#### EXERCISE MATERIAL
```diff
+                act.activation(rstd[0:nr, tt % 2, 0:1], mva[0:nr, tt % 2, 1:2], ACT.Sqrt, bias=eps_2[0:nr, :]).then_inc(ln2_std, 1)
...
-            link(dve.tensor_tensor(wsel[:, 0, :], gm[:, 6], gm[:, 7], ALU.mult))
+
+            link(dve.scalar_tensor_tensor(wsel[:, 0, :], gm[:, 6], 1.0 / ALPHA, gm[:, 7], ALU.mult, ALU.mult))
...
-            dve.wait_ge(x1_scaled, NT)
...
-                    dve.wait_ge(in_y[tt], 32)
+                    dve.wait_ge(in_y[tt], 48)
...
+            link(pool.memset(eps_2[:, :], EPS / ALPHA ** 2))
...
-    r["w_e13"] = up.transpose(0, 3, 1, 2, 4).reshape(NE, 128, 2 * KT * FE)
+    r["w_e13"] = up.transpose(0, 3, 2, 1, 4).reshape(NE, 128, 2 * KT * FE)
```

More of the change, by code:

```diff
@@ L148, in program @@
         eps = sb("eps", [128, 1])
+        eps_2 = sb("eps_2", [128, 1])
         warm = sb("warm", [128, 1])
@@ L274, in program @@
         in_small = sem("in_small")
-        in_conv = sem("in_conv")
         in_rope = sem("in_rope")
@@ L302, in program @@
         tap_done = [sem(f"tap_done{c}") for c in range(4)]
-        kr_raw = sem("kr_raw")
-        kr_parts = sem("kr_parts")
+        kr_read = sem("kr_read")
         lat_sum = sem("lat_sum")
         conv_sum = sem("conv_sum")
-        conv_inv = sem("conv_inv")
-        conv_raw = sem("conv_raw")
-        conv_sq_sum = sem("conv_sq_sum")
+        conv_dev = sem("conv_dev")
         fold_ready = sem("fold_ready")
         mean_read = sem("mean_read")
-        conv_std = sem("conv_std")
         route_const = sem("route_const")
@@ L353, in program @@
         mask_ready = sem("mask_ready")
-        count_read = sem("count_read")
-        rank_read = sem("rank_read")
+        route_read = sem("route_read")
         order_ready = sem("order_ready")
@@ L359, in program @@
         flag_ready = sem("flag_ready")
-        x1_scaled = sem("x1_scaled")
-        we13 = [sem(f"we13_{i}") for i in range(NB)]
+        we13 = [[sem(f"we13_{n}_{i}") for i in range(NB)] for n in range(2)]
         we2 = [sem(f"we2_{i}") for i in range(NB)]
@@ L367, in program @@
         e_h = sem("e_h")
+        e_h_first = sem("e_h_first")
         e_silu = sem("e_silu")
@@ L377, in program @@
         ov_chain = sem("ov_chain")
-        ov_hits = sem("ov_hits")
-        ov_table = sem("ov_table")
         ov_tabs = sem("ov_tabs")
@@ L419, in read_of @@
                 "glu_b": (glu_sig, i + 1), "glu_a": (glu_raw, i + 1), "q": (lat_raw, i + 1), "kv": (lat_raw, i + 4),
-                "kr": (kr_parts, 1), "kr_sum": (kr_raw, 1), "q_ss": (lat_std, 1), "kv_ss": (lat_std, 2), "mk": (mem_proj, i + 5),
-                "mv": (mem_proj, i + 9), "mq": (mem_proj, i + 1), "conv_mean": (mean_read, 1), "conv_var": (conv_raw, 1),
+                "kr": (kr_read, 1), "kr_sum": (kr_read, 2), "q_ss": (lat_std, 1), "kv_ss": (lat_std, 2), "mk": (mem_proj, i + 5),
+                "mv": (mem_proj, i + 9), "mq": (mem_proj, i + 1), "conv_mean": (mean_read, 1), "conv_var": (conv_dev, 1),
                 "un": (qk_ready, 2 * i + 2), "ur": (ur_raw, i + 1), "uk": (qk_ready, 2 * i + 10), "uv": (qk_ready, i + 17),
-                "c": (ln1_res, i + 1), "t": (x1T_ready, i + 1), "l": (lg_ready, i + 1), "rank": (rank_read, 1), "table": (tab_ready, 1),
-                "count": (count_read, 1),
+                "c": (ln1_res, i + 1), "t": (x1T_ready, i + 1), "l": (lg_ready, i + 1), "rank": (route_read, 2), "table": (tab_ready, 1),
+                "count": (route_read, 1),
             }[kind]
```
########
Every entry above should be transcribed exactly as it appears.

```diff
+                act.activation(rstd[0:nr, tt % 2, 0:1], mva[0:nr, tt % 2, 1:2], ACT.Sqrt, bias=eps_2[0:nr, :]).then_inc(ln2_std, 1)
...
-            link(dve.tensor_tensor(wsel[:, 0, :], gm[:, 6], gm[:, 7], ALU.mult))
+
+            link(dve.scalar_tensor_tensor(wsel[:, 0, :], gm[:, 6], 1.0 / ALPHA, gm[:, 7], ALU.mult, ALU.mult))
...
-            dve.wait_ge(x1_scaled, NT)
...
-                    dve.wait_ge(in_y[tt], 32)
+                    dve.wait_ge(in_y[tt], 48)
...
+            link(pool.memset(eps_2[:, :], EPS / ALPHA ** 2))
...
-    r["w_e13"] = up.transpose(0, 3, 1, 2, 4).reshape(NE, 128, 2 * KT * FE)
+    r["w_e13"] = up.transpose(0, 3, 2, 1, 4).reshape(NE, 128, 2 * KT * FE)
```

More of the change, by code:

```diff
@@ L148, in program @@
         eps = sb("eps", [128, 1])
+        eps_2 = sb("eps_2", [128, 1])
         warm = sb("warm", [128, 1])
@@ L274, in program @@
         in_small = sem("in_small")
-        in_conv = sem("in_conv")
         in_rope = sem("in_rope")
@@ L302, in program @@
         tap_done = [sem(f"tap_done{c}") for c in range(4)]
-        kr_raw = sem("kr_raw")
-        kr_parts = sem("kr_parts")
+        kr_read = sem("kr_read")
         lat_sum = sem("lat_sum")
         conv_sum = sem("conv_sum")
-        conv_inv = sem("conv_inv")
-        conv_raw = sem("conv_raw")
-        conv_sq_sum = sem("conv_sq_sum")
+        conv_dev = sem("conv_dev")
         fold_ready = sem("fold_ready")
         mean_read = sem("mean_read")
-        conv_std = sem("conv_std")
         route_const = sem("route_const")
@@ L353, in program @@
         mask_ready = sem("mask_ready")
-        count_read = sem("count_read")
-        rank_read = sem("rank_read")
+        route_read = sem("route_read")
         order_ready = sem("order_ready")
@@ L359, in program @@
         flag_ready = sem("flag_ready")
-        x1_scaled = sem("x1_scaled")
-        we13 = [sem(f"we13_{i}") for i in range(NB)]
+        we13 = [[sem(f"we13_{n}_{i}") for i in range(NB)] for n in range(2)]
         we2 = [sem(f"we2_{i}") for i in range(NB)]
@@ L367, in program @@
         e_h = sem("e_h")
+        e_h_first = sem("e_h_first")
         e_silu = sem("e_silu")
@@ L377, in program @@
         ov_chain = sem("ov_chain")
-        ov_hits = sem("ov_hits")
-        ov_table = sem("ov_table")
         ov_tabs = sem("ov_tabs")
@@ L419, in read_of @@
                 "glu_b": (glu_sig, i + 1), "glu_a": (glu_raw, i + 1), "q": (lat_raw, i + 1), "kv": (lat_raw, i + 4),
-                "kr": (kr_parts, 1), "kr_sum": (kr_raw, 1), "q_ss": (lat_std, 1), "kv_ss": (lat_std, 2), "mk": (mem_proj, i + 5),
-                "mv": (mem_proj, i + 9), "mq": (mem_proj, i + 1), "conv_mean": (mean_read, 1), "conv_var": (conv_raw, 1),
+                "kr": (kr_read, 1), "kr_sum": (kr_read, 2), "q_ss": (lat_std, 1), "kv_ss": (lat_std, 2), "mk": (mem_proj, i + 5),
+                "mv": (mem_proj, i + 9), "mq": (mem_proj, i + 1), "conv_mean": (mean_read, 1), "conv_var": (conv_dev, 1),
                 "un": (qk_ready, 2 * i + 2), "ur": (ur_raw, i + 1), "uk": (qk_ready, 2 * i + 10), "uv": (qk_ready, i + 17),
-                "c": (ln1_res, i + 1), "t": (x1T_ready, i + 1), "l": (lg_ready, i + 1), "rank": (rank_read, 1), "table": (tab_ready, 1),
-                "count": (count_read, 1),
+                "c": (ln1_res, i + 1), "t": (x1T_ready, i + 1), "l": (lg_ready, i + 1), "rank": (route_read, 2), "table": (tab_ready, 1),
+                "count": (route_read, 1),
             }[kind]
```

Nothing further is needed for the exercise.